**WHAT IS BEING ASKED**
Show each line of the entries below in which the word "bufs" appears.

**DATASET EXTRACT**
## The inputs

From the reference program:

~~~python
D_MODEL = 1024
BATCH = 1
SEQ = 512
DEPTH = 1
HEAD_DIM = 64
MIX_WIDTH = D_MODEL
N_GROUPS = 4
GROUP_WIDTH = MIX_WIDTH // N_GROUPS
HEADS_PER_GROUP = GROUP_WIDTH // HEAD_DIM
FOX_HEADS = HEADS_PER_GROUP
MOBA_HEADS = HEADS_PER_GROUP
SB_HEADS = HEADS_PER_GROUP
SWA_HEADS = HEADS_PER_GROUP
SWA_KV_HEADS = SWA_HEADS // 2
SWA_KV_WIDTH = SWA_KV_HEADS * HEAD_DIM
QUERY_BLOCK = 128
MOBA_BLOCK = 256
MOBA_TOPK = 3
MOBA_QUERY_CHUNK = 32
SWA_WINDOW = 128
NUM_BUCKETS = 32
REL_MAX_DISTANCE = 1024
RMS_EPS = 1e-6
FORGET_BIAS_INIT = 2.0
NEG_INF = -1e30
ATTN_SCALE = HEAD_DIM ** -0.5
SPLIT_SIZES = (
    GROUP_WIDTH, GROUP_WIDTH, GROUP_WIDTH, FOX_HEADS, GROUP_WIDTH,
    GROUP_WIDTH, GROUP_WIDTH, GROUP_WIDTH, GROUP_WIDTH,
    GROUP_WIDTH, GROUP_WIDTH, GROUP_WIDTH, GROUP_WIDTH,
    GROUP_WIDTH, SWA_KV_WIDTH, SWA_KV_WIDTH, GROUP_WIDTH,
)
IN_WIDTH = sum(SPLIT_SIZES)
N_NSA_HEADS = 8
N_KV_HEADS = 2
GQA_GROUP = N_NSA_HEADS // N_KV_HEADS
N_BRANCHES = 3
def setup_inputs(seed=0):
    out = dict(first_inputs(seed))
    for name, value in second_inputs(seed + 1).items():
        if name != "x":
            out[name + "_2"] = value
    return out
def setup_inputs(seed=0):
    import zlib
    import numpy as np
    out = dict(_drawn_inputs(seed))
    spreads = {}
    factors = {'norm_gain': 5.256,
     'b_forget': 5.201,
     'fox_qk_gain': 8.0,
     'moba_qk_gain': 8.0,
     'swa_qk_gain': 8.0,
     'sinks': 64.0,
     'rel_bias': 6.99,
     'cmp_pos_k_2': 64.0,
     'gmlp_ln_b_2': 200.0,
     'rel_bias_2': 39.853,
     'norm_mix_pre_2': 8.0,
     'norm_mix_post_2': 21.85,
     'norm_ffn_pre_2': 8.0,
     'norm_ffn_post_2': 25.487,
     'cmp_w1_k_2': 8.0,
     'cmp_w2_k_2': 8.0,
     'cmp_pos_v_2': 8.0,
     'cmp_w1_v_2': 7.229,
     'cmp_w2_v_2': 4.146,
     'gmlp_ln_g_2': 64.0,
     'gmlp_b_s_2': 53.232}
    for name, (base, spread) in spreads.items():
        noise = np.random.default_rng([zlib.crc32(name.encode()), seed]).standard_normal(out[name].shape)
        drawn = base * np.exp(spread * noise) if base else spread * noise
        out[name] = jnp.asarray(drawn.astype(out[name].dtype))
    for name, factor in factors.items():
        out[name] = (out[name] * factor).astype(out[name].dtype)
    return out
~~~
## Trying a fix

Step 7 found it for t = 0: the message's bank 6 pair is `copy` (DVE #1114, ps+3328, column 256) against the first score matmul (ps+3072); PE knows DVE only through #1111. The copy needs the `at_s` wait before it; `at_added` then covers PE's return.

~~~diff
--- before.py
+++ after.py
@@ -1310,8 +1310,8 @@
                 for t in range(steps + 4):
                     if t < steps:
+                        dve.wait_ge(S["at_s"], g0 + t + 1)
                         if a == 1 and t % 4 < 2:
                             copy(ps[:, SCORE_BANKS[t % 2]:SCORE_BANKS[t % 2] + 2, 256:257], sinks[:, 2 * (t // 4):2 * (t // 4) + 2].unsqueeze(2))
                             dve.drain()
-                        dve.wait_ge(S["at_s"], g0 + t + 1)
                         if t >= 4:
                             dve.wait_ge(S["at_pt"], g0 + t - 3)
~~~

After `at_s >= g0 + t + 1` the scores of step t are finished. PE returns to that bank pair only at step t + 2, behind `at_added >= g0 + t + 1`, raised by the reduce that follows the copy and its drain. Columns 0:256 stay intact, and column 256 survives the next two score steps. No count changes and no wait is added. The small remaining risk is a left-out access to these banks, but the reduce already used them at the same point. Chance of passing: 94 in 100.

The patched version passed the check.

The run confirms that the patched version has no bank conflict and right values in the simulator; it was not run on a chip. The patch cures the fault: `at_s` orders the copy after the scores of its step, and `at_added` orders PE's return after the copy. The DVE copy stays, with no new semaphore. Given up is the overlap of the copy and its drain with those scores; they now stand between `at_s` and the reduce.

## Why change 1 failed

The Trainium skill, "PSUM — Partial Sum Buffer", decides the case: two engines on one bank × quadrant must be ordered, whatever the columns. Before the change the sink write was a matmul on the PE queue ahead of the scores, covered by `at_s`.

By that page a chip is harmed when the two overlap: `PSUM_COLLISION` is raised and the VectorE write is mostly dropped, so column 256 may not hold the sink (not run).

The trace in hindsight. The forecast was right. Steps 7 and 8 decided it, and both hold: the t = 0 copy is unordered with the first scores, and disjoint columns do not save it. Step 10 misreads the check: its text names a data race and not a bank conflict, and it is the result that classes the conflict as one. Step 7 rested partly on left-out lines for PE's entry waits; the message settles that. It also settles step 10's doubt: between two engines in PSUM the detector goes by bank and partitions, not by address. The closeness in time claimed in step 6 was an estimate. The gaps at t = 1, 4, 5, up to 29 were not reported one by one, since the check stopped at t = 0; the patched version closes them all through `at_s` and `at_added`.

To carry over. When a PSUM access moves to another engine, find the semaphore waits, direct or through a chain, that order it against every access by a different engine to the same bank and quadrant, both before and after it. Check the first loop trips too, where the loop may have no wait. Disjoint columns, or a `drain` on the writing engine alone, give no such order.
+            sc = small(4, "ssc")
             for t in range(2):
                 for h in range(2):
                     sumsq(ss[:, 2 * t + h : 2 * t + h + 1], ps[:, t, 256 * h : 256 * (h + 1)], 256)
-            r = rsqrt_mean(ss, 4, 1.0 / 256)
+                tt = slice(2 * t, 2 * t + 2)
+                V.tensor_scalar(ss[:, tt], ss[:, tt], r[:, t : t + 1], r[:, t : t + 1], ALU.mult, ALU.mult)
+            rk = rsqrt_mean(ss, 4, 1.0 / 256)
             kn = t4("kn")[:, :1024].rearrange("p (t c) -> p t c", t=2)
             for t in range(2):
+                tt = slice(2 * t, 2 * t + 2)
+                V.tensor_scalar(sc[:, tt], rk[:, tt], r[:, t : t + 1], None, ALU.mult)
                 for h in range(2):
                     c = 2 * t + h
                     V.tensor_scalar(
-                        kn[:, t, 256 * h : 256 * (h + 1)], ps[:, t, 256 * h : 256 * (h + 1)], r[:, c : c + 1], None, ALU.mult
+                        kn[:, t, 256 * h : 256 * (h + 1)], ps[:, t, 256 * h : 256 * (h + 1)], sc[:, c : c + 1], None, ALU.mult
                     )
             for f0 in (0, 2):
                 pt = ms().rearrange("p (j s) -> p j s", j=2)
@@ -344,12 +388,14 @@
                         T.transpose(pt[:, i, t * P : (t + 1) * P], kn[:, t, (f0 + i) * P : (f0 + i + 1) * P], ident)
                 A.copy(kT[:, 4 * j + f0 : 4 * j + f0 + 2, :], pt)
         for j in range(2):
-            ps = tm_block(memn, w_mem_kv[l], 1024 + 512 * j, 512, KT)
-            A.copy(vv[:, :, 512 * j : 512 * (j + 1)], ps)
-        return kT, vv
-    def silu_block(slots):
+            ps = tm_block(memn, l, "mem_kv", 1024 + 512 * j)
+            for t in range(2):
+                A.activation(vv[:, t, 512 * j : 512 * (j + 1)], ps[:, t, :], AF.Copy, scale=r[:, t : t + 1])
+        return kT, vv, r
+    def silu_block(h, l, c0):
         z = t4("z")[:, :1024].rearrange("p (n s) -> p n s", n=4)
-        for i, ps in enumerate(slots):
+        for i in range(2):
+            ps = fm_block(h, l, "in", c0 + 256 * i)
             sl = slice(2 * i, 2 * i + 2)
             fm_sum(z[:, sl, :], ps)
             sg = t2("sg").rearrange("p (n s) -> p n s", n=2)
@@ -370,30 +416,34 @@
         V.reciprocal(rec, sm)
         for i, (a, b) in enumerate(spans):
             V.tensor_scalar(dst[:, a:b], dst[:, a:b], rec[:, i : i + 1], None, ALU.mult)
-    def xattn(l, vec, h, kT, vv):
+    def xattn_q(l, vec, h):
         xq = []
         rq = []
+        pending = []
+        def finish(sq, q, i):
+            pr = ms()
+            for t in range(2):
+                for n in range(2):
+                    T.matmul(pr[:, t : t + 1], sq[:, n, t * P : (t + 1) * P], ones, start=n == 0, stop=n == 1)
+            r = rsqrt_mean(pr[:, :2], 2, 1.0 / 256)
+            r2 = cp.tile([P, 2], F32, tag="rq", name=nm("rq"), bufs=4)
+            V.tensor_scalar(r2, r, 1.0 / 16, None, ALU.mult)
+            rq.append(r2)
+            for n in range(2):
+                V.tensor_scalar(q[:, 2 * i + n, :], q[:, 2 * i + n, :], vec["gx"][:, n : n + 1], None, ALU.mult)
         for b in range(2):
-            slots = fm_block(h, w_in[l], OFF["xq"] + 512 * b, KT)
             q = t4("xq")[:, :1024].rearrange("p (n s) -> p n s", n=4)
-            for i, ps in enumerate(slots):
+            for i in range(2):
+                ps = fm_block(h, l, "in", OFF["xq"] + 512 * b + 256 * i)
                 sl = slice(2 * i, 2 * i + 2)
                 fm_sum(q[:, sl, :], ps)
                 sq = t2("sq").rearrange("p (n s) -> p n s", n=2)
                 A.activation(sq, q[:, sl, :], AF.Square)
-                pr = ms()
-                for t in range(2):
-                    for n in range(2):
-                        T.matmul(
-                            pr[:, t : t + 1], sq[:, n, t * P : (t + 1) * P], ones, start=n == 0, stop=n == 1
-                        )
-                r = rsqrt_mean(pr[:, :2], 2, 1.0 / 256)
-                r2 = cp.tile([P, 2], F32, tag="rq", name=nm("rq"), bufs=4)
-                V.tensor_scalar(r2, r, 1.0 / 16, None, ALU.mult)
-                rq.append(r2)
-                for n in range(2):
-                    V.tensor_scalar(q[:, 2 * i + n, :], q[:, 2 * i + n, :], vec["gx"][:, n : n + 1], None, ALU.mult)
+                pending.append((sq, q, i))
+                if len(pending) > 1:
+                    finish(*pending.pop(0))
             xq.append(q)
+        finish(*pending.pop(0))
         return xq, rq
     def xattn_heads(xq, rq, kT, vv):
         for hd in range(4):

**EXPECTED ANSWER**
+            r2 = cp.tile([P, 2], F32, tag="rq", name=nm("rq"), bufs=4)
-                r2 = cp.tile([P, 2], F32, tag="rq", name=nm("rq"), bufs=4)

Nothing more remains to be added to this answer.